== Your assignment ==
The line containing "MLA_ROPE = 64" marks the end: restate word for word every line from the first line of the entries below through that one.

Segment Open

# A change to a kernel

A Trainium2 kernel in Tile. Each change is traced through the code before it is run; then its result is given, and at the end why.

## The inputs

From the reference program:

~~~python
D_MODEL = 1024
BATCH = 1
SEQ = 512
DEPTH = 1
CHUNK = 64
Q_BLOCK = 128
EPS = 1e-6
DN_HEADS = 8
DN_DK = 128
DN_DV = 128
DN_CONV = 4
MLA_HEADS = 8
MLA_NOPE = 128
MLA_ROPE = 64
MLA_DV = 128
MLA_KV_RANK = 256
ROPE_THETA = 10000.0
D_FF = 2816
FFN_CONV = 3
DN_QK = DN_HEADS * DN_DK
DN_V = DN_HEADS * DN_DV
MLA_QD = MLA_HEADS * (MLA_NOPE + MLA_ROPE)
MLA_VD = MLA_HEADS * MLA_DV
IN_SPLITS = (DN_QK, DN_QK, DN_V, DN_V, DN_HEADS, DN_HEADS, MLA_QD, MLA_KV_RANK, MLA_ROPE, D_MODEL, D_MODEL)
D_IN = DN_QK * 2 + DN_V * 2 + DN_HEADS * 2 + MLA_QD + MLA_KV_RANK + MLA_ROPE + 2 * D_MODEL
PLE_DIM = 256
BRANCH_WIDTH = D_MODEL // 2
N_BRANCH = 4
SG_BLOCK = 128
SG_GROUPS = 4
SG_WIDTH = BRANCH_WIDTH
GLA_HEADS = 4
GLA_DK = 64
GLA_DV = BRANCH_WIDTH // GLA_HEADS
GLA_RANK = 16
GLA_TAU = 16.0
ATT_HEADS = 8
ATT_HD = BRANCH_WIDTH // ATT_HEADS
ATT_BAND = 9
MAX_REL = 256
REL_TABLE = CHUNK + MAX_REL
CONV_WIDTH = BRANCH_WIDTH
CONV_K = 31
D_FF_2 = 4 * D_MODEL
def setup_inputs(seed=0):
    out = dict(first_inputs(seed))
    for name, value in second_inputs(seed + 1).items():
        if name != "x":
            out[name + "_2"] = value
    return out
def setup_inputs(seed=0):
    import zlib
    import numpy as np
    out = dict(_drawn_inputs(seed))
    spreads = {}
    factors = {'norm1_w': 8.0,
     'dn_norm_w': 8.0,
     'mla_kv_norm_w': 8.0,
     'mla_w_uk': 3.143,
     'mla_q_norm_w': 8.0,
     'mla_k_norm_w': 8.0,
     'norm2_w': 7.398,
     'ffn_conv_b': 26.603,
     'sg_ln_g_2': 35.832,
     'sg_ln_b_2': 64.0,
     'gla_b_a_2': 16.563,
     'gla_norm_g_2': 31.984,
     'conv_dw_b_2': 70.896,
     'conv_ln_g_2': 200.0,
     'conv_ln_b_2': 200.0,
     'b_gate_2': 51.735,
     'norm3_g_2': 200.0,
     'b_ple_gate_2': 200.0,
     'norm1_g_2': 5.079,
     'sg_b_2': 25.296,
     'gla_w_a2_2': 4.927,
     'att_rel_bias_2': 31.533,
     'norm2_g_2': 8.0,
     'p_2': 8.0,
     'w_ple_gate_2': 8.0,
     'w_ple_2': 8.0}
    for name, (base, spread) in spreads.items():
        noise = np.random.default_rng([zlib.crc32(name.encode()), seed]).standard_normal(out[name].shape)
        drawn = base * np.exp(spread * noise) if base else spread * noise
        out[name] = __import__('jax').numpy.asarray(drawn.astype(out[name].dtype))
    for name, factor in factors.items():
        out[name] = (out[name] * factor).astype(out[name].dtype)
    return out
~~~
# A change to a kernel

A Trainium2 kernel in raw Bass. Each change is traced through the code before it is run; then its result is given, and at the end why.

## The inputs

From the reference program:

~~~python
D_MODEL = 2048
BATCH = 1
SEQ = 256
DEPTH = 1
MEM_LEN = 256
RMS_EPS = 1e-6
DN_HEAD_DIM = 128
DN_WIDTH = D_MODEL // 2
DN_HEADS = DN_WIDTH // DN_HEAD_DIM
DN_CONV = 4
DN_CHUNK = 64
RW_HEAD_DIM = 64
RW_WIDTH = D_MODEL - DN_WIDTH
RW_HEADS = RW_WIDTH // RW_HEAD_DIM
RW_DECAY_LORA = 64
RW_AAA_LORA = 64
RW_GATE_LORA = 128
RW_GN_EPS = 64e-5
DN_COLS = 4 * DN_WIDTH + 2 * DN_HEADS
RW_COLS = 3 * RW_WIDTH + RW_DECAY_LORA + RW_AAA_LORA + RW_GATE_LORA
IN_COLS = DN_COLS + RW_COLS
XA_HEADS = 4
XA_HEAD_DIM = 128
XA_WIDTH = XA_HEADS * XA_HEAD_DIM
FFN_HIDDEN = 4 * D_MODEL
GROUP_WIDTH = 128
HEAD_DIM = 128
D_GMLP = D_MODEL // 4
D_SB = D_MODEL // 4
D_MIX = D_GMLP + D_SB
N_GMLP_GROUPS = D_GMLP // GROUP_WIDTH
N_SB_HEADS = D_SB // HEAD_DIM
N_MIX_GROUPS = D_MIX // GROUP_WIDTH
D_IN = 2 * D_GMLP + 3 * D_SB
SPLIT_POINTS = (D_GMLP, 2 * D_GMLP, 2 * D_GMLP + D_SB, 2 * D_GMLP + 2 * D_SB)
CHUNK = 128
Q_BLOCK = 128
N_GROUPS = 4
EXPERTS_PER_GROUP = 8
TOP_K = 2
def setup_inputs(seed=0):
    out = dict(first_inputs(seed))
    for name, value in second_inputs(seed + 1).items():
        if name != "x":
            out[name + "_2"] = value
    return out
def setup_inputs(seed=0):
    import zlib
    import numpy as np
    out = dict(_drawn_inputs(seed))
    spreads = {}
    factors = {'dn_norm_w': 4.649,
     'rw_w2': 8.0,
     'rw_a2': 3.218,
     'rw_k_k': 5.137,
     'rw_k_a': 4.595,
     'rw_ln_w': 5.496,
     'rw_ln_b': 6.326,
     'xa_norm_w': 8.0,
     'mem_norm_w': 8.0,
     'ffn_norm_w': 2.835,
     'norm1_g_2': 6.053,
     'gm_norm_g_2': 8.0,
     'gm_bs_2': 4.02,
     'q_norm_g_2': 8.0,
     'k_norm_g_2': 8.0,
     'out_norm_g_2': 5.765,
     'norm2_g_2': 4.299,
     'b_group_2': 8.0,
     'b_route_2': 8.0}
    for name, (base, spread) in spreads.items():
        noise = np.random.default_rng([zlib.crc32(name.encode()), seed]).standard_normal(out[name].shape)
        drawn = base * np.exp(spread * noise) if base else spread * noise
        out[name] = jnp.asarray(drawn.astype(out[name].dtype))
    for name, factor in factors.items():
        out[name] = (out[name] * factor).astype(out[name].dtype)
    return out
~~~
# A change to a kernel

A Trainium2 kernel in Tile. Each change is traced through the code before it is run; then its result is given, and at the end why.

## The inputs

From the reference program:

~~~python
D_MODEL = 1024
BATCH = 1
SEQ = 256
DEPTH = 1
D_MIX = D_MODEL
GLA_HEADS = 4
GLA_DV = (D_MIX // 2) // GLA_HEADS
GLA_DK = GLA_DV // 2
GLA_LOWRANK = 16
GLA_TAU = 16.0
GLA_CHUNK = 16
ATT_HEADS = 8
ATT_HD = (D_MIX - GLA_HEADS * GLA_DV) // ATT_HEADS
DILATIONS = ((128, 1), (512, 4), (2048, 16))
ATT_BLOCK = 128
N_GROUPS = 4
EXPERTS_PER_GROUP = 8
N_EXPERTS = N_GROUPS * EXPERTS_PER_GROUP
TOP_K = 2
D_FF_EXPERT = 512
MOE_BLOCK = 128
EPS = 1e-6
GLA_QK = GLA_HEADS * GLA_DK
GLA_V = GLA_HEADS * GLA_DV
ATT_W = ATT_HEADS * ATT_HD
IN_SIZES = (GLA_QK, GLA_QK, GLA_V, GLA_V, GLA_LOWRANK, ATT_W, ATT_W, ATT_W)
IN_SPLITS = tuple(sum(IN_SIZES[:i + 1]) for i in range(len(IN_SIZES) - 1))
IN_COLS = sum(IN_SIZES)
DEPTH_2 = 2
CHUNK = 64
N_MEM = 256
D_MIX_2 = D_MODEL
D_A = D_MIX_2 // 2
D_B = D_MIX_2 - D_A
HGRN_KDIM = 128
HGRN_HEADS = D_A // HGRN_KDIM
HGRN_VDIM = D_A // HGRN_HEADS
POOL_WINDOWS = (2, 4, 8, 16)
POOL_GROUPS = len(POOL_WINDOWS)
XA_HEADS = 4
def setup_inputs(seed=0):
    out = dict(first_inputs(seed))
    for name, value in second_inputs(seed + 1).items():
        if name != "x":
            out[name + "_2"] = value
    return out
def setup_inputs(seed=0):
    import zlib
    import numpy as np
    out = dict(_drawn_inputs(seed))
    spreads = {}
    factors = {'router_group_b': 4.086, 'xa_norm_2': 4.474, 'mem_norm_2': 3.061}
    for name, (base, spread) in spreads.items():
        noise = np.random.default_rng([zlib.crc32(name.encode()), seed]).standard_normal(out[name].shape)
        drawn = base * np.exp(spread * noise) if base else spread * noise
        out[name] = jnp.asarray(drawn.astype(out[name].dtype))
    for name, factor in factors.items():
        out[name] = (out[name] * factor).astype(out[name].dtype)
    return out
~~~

Segment Closed

== Solution to this exercise ==
# A change to a kernel

A Trainium2 kernel in Tile. Each change is traced through the code before it is run; then its result is given, and at the end why.

## The inputs

From the reference program:

~~~python
D_MODEL = 1024
BATCH = 1
SEQ = 512
DEPTH = 1
CHUNK = 64
Q_BLOCK = 128
EPS = 1e-6
DN_HEADS = 8
DN_DK = 128
DN_DV = 128
DN_CONV = 4
MLA_HEADS = 8
MLA_NOPE = 128
MLA_ROPE = 64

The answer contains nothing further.